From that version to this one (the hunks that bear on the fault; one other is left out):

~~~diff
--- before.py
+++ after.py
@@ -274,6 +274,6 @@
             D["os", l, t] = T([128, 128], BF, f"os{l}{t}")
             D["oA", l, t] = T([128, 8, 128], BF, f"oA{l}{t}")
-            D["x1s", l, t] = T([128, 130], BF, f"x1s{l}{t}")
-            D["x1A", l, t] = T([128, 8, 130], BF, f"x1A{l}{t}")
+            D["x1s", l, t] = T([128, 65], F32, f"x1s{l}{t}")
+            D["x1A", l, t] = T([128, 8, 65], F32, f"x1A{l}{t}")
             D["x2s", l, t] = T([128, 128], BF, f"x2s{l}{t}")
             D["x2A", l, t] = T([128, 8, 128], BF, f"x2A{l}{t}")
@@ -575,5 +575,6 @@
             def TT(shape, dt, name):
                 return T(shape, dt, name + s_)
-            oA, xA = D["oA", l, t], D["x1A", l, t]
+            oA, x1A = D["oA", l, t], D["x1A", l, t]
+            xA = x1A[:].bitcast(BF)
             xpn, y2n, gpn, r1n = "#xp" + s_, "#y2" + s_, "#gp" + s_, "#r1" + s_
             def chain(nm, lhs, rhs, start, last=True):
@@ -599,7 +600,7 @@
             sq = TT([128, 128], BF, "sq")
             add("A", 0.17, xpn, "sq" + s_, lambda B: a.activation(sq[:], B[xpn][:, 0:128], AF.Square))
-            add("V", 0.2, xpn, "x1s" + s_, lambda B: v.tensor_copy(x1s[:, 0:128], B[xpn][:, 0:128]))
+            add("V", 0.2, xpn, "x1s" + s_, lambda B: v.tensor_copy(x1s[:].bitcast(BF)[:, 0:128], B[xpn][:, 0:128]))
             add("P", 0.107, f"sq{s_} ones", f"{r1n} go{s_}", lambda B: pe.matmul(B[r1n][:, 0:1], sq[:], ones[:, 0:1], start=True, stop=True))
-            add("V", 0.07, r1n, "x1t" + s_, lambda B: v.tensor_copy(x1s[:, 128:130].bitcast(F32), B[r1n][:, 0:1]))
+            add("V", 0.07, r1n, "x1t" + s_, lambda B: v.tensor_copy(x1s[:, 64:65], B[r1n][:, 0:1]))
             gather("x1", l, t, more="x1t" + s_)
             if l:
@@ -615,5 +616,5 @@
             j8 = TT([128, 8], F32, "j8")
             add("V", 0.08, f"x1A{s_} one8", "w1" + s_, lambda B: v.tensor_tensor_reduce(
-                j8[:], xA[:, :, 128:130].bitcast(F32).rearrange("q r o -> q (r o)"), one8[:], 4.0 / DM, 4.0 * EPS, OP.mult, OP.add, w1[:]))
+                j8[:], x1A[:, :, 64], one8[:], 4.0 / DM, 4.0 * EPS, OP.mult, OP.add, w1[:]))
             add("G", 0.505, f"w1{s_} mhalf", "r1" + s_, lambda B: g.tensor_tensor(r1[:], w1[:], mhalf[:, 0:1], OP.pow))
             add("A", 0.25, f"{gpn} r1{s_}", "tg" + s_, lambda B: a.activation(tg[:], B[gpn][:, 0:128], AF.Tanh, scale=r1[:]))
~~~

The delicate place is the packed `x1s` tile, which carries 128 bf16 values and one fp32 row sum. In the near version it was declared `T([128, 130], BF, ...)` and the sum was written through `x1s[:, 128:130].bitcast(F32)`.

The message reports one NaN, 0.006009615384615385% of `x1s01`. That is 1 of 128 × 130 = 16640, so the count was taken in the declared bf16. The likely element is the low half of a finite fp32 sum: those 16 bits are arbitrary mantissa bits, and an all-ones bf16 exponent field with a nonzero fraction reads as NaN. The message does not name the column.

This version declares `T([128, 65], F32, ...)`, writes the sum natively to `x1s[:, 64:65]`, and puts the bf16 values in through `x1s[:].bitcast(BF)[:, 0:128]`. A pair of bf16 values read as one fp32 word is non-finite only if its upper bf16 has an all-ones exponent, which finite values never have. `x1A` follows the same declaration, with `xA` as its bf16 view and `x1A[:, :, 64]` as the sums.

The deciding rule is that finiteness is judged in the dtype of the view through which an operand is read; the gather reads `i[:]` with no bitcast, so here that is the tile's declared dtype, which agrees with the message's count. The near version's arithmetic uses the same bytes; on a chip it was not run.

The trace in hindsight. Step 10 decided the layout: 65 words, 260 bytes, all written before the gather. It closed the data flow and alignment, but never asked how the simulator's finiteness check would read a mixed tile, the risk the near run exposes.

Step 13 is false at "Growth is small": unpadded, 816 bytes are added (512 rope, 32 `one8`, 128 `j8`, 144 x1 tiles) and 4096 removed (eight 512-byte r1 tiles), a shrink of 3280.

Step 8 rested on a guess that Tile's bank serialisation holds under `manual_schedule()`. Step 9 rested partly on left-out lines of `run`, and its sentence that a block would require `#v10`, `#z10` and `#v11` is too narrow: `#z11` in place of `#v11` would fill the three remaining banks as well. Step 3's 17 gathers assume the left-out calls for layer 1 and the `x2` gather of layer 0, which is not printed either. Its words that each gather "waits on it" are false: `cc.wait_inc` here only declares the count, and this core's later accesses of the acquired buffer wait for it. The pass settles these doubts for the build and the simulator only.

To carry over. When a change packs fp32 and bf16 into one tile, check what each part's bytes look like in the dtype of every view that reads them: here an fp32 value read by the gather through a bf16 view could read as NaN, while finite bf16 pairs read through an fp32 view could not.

┄┄┄┄┄┄┄┄┄┄┄┄┄┄┄┄┄┄┄┄

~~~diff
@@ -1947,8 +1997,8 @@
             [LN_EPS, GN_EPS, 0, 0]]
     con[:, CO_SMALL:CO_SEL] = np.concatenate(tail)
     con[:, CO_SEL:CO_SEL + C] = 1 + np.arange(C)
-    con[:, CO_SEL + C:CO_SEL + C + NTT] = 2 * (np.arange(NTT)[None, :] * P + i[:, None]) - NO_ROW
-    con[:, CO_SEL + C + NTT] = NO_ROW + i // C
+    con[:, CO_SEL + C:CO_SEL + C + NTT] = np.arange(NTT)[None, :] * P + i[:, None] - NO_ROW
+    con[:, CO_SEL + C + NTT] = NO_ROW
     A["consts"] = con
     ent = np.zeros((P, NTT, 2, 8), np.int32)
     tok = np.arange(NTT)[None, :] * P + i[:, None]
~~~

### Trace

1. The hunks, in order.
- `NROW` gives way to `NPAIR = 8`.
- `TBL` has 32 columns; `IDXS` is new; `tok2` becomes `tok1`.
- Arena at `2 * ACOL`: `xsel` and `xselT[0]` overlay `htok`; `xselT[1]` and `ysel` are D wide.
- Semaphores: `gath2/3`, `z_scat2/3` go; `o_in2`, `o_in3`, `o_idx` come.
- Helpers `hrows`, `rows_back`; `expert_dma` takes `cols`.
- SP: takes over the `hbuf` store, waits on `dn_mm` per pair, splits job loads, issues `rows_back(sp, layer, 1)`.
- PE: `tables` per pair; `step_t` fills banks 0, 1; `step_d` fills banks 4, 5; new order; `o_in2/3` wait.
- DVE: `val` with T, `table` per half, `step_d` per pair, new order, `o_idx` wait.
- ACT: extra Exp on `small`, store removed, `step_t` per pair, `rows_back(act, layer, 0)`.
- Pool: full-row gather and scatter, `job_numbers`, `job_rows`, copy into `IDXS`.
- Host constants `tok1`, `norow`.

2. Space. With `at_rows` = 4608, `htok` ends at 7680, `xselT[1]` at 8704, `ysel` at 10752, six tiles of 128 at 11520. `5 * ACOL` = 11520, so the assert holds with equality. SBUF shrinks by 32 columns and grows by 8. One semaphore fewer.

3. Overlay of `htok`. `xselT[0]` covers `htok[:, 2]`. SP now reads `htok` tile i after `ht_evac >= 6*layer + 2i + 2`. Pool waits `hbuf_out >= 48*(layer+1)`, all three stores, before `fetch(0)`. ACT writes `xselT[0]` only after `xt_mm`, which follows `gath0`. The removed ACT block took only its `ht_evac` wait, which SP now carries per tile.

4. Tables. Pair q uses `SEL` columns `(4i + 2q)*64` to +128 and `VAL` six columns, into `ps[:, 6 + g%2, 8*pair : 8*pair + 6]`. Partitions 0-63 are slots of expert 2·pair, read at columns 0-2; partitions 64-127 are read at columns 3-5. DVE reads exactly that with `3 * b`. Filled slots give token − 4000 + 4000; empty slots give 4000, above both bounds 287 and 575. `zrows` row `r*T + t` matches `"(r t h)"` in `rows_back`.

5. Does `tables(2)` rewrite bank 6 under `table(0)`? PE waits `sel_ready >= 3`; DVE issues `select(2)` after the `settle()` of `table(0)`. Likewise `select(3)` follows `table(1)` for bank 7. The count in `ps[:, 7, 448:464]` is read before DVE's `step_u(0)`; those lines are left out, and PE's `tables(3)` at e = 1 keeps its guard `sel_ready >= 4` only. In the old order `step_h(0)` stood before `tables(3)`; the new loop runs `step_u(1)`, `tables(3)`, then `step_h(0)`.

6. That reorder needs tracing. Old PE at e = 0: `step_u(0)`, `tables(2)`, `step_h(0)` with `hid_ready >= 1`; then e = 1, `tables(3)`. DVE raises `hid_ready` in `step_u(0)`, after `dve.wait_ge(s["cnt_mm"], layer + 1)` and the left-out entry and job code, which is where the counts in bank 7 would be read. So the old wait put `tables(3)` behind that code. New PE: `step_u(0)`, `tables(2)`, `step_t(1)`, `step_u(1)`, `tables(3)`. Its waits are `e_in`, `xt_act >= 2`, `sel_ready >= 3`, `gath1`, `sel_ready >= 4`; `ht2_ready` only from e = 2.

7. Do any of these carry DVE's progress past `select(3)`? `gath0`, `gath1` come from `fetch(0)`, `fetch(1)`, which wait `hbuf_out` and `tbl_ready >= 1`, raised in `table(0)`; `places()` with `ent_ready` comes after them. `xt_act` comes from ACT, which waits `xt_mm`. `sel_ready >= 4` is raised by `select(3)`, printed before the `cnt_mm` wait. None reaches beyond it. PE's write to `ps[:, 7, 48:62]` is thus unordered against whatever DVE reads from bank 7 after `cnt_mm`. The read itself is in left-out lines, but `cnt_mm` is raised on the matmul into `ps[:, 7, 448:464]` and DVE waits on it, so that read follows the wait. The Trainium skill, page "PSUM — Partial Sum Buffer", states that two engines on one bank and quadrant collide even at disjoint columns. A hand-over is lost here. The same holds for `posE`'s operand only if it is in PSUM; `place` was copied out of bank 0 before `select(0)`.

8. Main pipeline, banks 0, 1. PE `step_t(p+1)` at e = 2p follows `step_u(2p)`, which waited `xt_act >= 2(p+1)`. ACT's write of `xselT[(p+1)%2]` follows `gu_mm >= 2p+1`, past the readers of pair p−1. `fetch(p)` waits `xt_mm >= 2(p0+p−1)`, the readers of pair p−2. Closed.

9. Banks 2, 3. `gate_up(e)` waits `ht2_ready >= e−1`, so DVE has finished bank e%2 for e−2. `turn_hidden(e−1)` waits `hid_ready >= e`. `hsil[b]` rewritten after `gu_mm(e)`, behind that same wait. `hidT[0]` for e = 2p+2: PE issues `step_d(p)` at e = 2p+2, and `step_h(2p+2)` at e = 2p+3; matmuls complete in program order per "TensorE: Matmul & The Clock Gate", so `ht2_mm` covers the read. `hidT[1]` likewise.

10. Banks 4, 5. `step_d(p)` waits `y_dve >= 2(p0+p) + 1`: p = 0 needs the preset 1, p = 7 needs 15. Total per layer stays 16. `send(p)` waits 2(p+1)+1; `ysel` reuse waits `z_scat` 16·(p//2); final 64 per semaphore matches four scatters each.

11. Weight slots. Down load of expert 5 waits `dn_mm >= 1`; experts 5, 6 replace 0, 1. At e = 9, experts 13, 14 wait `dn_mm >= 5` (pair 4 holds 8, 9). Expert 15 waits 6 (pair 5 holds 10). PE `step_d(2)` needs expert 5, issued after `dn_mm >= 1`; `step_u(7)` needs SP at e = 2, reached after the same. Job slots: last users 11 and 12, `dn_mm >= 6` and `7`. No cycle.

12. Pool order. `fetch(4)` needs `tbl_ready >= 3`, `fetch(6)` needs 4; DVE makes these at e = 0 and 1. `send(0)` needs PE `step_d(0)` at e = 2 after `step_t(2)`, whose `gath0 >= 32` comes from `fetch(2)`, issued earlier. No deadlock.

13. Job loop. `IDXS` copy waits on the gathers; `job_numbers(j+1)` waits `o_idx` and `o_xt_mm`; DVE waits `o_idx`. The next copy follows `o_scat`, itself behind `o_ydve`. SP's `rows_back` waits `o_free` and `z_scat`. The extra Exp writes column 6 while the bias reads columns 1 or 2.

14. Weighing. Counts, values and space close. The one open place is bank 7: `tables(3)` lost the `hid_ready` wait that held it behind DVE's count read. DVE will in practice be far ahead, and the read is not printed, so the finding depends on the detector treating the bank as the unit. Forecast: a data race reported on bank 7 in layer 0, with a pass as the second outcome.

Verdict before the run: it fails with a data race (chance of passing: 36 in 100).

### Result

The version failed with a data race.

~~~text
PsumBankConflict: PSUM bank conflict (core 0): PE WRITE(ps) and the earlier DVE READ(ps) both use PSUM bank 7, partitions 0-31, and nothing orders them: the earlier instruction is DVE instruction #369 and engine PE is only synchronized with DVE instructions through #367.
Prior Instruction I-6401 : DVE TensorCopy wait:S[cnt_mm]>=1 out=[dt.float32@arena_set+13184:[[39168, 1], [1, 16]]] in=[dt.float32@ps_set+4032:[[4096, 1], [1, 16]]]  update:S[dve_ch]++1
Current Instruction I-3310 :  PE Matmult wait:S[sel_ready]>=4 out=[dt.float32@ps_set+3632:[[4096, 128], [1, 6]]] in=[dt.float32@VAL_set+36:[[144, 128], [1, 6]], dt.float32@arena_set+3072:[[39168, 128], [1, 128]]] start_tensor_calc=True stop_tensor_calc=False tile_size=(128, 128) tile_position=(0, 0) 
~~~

┄┄┄┄┄┄┄┄┄┄┄┄┄┄┄┄┄┄┄┄

Exercise brief: Report the lines above that have the word "extra" in them.

Written solution:
- ACT: extra Exp on `small`, store removed, `step_t` per pair, `rows_back(act, layer, 0)`.
13. Job loop. `IDXS` copy waits on the gathers; `job_numbers(j+1)` waits `o_idx` and `o_xt_mm`; DVE waits `o_idx`. The next copy follows `o_scat`, itself behind `o_ydve`. SP's `rows_back` waits `o_free` and `z_scat`. The extra Exp writes column 6 while the bias reads columns 1 or 2.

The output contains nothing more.